Problem requirements: Please copy every line from the records below that contains the string "packets".
+===+
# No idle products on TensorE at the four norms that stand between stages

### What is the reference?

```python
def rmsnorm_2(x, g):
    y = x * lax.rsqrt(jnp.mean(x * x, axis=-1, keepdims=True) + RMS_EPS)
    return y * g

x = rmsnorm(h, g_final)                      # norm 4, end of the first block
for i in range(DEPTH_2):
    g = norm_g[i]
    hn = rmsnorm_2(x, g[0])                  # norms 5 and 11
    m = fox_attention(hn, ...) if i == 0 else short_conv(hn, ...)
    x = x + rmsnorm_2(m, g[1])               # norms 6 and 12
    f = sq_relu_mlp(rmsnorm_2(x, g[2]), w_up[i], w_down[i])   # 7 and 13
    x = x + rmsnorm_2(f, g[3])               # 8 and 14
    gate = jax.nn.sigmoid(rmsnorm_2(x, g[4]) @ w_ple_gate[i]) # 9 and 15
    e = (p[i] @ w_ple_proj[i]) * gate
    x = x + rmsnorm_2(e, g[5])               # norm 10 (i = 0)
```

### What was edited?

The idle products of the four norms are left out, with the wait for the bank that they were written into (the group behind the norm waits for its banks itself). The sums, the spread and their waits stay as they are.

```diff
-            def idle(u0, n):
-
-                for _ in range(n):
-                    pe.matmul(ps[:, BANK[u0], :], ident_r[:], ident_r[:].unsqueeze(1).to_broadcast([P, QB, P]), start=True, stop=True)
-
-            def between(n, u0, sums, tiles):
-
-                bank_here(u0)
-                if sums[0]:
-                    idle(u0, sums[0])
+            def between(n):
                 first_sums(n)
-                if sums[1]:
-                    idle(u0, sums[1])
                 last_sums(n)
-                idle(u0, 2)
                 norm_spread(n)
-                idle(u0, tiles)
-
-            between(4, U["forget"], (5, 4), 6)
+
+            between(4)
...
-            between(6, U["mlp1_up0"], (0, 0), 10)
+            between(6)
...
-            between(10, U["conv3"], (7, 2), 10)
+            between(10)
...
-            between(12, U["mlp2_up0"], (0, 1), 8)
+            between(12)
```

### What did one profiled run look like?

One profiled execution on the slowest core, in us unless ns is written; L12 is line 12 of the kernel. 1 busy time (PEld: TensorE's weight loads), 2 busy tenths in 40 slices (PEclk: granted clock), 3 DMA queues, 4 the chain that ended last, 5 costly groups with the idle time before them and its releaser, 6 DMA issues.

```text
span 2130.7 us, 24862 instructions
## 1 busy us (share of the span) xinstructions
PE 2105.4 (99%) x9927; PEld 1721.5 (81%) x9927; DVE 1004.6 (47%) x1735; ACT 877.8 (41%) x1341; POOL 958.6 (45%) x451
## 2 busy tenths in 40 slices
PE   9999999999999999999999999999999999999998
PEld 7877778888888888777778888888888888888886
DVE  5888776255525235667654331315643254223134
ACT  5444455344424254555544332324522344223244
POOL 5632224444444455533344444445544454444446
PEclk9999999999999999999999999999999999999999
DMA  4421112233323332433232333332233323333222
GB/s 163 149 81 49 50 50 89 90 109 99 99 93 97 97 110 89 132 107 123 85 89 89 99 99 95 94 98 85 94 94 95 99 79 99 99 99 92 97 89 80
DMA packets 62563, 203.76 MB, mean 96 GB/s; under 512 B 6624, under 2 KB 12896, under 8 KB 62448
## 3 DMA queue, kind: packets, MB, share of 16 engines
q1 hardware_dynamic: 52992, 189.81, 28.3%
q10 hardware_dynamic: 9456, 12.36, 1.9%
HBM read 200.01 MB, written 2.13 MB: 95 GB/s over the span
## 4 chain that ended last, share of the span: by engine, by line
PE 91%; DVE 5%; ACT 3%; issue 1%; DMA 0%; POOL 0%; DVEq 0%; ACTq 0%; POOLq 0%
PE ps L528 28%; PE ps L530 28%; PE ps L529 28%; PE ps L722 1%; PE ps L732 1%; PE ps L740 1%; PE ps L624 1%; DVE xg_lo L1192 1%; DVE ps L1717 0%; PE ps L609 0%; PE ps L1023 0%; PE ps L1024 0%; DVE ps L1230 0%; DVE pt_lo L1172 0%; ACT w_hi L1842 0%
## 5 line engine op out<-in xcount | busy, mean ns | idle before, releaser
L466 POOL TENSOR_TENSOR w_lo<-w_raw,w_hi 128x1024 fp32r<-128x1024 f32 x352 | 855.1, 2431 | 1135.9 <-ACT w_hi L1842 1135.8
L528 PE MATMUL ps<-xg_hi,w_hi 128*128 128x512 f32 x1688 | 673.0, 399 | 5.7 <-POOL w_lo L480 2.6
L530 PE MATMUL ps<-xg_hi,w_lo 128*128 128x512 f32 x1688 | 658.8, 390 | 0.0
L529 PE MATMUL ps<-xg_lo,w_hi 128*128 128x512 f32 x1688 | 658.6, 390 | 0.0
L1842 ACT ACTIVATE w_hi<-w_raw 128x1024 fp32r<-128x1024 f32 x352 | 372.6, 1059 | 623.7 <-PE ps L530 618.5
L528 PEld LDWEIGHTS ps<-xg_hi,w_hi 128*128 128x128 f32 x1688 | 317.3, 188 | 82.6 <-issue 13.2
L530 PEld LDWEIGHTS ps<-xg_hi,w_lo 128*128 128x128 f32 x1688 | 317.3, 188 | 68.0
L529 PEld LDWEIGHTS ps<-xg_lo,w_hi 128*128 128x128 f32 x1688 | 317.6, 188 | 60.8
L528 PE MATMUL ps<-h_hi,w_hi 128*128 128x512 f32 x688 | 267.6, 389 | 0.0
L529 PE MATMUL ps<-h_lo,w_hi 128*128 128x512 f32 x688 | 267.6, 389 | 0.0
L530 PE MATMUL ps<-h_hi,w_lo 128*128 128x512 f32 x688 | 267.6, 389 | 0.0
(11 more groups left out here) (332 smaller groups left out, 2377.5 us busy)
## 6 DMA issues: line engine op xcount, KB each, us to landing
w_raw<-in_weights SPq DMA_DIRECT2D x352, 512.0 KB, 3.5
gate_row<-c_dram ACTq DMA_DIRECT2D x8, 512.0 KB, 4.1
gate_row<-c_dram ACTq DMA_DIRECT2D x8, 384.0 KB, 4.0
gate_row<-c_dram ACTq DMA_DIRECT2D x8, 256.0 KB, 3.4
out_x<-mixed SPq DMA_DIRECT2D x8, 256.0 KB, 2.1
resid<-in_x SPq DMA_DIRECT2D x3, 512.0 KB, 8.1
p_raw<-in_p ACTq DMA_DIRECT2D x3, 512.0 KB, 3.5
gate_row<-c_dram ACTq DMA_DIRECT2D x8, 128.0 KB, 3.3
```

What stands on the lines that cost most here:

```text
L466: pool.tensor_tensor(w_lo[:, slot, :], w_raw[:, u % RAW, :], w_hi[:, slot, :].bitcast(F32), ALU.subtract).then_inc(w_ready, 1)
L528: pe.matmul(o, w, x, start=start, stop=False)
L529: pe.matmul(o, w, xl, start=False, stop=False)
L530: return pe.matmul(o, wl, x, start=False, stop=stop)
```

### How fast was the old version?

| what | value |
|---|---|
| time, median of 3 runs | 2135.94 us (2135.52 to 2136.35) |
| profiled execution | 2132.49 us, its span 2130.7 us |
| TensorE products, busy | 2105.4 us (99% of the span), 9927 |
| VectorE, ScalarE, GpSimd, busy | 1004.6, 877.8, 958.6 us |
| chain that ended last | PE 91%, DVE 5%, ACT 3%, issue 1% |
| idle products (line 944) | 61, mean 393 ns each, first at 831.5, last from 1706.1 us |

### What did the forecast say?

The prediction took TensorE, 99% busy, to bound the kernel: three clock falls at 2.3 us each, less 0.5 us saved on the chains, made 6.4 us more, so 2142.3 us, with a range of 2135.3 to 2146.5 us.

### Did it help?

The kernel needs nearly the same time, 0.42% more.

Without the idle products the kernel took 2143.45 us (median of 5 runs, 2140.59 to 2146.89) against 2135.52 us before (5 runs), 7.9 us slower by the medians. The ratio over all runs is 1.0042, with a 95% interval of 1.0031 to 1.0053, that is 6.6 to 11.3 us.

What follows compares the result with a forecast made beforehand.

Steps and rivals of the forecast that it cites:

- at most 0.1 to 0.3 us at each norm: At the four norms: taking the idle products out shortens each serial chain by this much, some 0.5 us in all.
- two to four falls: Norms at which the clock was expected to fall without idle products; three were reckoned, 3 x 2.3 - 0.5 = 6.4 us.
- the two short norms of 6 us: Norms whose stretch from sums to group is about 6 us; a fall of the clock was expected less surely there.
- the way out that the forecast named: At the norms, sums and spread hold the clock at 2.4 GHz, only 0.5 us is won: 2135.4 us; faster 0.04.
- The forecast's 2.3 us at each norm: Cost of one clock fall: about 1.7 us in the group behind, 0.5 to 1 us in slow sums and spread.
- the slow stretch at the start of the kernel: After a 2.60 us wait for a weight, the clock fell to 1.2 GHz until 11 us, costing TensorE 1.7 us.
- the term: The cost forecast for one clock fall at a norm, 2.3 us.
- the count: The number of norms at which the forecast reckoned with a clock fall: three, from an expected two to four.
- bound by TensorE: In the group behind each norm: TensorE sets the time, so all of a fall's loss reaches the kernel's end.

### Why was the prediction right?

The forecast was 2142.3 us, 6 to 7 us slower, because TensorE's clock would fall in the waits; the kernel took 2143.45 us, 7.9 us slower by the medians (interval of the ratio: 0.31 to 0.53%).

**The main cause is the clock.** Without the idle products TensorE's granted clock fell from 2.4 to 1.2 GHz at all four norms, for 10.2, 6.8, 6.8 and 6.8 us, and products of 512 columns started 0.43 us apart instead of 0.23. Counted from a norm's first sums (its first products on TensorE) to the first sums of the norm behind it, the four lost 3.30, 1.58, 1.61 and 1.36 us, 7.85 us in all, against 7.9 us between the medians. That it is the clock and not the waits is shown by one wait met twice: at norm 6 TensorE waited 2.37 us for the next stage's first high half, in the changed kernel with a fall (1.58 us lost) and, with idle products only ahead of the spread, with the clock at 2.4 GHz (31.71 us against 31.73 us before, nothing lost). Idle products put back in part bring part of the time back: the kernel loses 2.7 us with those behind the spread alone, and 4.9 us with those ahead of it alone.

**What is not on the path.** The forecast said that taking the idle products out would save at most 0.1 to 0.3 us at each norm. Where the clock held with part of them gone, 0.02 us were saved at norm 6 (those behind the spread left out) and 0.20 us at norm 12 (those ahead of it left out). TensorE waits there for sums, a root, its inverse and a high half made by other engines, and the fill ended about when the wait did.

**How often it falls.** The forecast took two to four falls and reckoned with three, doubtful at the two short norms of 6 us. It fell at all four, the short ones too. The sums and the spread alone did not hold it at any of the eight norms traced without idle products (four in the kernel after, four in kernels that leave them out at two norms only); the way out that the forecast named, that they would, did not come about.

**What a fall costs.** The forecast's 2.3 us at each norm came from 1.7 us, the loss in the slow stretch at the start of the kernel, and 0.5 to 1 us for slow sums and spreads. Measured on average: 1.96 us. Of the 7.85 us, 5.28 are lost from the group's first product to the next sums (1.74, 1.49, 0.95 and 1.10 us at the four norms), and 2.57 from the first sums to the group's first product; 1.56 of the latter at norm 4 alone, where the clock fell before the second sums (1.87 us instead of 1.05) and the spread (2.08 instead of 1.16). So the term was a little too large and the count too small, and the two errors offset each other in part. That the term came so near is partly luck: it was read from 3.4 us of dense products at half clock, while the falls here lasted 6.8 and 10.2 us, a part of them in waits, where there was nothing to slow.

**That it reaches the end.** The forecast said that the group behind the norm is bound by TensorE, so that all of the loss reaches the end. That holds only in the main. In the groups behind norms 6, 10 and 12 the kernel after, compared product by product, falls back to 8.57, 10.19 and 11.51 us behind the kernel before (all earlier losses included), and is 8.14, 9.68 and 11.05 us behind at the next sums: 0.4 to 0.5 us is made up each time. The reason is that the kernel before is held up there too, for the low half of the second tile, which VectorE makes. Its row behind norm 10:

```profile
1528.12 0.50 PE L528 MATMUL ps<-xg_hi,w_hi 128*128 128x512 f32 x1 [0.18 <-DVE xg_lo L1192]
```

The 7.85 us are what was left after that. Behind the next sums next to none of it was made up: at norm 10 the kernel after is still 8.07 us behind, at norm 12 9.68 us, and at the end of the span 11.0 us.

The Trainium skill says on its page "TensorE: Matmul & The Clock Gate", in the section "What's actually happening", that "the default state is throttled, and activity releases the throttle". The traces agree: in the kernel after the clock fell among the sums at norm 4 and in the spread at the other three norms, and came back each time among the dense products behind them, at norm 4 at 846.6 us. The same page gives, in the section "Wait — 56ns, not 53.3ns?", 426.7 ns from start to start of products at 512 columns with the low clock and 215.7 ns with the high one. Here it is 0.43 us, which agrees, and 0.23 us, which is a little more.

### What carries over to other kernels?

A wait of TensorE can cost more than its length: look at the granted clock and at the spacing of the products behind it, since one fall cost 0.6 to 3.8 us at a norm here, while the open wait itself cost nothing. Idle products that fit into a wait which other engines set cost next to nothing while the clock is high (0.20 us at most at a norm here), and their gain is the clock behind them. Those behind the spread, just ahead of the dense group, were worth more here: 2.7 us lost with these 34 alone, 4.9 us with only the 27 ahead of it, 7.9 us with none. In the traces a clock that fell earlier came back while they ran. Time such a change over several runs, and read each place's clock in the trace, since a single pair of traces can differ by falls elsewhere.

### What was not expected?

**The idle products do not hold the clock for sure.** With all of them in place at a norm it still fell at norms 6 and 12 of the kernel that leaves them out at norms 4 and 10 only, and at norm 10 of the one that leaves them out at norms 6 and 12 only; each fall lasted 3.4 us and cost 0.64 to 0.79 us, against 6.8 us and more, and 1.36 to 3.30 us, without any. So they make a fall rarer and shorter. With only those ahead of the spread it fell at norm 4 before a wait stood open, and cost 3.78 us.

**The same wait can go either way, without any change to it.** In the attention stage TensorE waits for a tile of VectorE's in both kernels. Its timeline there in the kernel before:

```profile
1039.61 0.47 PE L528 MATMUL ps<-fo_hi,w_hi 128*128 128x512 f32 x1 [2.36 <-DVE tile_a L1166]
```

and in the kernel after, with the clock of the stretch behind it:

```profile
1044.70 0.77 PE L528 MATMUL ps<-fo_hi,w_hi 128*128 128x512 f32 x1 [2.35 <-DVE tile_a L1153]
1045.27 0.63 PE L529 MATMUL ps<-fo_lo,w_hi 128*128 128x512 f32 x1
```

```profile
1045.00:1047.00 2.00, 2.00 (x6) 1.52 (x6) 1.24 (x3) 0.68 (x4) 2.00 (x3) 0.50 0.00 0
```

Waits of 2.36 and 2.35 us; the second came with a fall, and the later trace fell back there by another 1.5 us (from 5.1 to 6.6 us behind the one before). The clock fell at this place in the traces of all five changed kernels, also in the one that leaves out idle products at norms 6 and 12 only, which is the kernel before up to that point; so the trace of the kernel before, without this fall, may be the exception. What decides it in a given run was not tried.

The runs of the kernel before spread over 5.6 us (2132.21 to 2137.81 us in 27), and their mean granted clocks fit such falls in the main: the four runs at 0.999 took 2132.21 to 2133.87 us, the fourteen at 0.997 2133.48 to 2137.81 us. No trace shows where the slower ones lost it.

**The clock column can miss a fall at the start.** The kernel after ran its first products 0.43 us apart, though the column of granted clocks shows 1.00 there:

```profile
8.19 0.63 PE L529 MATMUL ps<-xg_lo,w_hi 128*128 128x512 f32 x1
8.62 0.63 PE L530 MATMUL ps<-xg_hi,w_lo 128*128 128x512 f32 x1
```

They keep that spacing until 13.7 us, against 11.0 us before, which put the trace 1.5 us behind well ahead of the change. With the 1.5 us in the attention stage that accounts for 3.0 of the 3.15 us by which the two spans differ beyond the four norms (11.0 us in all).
+===+
Answer to this task:
DMA packets 62563, 203.76 MB, mean 96 GB/s; under 512 B 6624, under 2 KB 12896, under 8 KB 62448
## 3 DMA queue, kind: packets, MB, share of 16 engines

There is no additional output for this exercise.